◆ **Data provided**
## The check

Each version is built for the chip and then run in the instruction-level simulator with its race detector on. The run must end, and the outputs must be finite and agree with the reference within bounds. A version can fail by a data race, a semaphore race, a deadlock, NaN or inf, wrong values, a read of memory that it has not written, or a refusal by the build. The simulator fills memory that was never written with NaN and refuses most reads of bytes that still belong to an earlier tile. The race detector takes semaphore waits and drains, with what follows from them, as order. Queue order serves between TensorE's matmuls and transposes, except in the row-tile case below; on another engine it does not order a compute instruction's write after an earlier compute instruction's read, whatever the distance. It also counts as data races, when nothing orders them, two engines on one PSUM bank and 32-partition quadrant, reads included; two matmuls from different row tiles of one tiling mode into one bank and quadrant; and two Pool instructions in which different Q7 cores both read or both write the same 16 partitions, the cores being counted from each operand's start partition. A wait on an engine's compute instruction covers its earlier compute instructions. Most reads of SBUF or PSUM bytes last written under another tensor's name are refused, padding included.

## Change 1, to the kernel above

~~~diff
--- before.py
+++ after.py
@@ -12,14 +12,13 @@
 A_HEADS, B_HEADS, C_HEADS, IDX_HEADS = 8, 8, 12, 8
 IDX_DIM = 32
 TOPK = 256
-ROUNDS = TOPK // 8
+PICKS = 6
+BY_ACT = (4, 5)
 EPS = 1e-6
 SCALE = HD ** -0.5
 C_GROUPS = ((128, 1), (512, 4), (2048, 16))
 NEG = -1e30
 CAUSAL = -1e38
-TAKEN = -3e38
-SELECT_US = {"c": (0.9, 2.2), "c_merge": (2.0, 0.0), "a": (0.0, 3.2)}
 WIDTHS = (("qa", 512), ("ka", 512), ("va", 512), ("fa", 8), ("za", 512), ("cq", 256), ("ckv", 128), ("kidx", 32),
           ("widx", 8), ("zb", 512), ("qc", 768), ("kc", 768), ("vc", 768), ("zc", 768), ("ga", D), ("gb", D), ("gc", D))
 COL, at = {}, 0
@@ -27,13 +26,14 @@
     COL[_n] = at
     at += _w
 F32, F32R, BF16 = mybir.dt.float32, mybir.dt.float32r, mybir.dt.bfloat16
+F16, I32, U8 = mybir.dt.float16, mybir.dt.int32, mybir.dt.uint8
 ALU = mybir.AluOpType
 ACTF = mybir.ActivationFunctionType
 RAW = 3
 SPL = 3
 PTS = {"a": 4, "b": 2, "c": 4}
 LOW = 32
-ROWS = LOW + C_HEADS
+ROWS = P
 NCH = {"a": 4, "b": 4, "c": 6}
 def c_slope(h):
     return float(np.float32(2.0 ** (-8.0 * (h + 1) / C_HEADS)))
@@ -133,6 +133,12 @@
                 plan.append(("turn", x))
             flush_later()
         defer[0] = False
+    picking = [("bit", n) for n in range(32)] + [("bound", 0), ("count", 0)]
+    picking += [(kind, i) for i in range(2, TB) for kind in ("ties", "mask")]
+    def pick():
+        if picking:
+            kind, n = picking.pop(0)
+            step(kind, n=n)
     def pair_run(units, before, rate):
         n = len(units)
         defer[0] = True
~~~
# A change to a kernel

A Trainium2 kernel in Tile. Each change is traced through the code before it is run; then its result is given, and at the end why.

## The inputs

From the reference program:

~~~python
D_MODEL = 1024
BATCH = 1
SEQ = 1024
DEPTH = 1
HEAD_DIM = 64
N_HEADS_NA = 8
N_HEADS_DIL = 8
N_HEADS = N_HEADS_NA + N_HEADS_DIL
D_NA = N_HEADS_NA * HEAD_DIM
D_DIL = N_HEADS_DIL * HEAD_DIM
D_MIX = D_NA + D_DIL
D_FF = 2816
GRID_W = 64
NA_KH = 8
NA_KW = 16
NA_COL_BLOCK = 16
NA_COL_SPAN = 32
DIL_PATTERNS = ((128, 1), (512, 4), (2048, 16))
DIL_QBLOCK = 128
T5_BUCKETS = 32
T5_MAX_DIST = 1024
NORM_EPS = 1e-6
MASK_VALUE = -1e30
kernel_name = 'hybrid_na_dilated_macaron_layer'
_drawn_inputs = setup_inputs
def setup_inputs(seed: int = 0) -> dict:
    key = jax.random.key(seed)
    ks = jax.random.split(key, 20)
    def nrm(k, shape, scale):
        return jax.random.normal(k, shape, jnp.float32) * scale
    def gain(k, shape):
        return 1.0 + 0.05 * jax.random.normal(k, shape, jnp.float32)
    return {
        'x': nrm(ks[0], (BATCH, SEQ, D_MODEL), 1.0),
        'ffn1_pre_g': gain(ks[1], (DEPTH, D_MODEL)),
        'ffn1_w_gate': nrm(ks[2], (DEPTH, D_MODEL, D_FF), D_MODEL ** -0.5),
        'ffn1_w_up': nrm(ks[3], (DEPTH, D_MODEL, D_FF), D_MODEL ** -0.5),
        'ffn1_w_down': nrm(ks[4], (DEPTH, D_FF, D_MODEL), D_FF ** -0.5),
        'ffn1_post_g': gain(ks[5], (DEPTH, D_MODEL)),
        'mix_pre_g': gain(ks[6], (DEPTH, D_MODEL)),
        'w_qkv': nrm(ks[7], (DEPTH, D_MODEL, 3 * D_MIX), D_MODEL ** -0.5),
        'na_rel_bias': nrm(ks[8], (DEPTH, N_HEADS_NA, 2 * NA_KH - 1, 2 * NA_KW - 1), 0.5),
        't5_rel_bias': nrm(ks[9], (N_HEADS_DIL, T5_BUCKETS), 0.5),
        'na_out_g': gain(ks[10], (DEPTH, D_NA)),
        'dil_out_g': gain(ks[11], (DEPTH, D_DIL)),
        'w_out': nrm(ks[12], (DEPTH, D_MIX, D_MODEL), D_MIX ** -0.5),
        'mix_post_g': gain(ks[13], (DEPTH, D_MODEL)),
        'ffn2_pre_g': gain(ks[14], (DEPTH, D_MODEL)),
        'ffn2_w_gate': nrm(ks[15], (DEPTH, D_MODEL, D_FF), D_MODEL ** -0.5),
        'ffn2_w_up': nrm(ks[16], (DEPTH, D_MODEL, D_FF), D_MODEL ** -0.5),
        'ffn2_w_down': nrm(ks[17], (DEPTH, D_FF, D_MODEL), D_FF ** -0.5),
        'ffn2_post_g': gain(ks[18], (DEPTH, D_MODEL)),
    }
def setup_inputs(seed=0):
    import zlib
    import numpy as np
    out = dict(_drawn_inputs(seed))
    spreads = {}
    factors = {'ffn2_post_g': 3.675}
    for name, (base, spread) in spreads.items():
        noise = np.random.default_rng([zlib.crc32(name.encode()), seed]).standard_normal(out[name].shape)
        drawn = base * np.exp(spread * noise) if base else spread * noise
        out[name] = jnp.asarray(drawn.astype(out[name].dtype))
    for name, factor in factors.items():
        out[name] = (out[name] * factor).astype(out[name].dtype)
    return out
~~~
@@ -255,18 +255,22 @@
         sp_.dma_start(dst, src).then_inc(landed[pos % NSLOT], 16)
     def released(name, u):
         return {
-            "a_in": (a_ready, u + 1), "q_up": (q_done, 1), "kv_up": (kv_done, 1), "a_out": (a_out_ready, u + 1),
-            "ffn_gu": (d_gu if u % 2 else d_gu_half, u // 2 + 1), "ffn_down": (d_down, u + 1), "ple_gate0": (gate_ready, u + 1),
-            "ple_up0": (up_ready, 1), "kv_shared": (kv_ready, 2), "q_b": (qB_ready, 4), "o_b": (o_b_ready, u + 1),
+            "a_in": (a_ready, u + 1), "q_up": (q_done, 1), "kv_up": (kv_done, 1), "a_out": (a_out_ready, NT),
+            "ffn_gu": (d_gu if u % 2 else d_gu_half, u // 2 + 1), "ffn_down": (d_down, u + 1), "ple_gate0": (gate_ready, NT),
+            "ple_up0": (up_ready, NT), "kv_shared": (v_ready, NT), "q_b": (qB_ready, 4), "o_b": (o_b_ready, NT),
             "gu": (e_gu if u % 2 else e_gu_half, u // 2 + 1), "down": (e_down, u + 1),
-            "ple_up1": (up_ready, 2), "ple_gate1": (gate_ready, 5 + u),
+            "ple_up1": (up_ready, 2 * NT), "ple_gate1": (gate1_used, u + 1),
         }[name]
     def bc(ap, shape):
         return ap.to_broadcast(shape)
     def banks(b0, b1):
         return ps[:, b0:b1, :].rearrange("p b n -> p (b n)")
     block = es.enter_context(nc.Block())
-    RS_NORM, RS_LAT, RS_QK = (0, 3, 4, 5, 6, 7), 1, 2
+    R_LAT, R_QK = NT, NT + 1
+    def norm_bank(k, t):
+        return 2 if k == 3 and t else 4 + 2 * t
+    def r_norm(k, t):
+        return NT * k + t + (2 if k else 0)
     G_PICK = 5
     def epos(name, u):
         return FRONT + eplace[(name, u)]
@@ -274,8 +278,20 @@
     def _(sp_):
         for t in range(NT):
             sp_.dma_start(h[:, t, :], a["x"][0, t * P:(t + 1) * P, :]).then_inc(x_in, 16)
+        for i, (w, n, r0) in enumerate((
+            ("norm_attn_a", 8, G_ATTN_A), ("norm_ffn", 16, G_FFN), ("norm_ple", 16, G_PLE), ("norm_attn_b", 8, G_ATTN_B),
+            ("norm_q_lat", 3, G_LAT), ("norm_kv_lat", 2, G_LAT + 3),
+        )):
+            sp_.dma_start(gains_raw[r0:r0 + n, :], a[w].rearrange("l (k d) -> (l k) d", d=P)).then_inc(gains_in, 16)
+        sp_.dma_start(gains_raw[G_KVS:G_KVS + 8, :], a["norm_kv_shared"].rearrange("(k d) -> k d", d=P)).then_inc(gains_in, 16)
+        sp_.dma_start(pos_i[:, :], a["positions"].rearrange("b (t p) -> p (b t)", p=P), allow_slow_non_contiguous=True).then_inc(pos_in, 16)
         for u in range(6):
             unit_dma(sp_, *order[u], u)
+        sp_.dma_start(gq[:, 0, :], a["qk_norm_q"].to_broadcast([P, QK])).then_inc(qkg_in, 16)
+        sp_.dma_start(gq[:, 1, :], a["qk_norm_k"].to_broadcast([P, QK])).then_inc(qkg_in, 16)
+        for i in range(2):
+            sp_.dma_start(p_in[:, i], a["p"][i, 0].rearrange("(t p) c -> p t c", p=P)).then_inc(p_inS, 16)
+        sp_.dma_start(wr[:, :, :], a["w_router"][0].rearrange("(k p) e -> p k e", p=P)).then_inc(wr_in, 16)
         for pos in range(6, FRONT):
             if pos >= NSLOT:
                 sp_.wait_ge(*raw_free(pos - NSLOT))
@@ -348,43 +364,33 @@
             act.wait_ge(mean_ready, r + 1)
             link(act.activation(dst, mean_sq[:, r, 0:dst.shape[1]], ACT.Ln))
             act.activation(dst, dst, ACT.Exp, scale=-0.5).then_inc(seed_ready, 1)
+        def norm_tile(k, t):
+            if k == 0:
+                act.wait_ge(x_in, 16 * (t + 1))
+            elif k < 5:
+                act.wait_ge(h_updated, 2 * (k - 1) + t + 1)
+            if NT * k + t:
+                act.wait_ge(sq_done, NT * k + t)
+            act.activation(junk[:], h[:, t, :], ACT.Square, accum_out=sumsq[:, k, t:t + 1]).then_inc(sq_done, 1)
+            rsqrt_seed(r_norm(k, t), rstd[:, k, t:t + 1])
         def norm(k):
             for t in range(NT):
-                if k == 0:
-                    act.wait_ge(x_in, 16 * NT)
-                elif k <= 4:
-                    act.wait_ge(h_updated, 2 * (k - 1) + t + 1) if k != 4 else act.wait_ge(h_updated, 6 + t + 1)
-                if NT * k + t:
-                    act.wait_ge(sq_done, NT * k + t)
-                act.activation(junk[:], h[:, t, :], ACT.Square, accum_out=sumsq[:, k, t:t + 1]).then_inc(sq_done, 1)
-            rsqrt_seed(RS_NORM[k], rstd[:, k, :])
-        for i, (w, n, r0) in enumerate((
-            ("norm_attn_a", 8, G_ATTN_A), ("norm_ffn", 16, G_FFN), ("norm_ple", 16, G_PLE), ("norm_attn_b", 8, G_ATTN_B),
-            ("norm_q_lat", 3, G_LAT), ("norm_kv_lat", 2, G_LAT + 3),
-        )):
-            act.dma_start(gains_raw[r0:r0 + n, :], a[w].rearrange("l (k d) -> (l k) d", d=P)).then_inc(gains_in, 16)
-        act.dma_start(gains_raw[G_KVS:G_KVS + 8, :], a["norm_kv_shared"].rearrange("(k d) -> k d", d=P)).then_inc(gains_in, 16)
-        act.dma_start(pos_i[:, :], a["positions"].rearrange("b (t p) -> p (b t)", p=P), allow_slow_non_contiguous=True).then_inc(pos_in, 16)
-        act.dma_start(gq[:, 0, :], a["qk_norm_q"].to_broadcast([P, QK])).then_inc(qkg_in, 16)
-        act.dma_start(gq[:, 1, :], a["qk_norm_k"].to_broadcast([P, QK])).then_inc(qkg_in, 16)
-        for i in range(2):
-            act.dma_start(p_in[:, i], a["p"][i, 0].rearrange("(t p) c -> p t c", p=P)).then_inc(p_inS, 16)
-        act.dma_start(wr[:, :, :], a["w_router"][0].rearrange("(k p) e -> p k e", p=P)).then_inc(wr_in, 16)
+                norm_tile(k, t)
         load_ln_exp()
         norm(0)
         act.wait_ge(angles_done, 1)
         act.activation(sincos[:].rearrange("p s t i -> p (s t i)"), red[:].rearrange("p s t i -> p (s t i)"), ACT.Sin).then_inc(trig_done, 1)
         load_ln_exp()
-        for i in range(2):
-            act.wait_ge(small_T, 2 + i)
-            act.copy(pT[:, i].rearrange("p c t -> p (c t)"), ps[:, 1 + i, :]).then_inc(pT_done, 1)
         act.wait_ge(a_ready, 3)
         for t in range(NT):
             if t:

◆ **Exercise**
Go over the records above line by line and count those holding the word "dtype". Reply only with the number.

◆ **Answer area**
2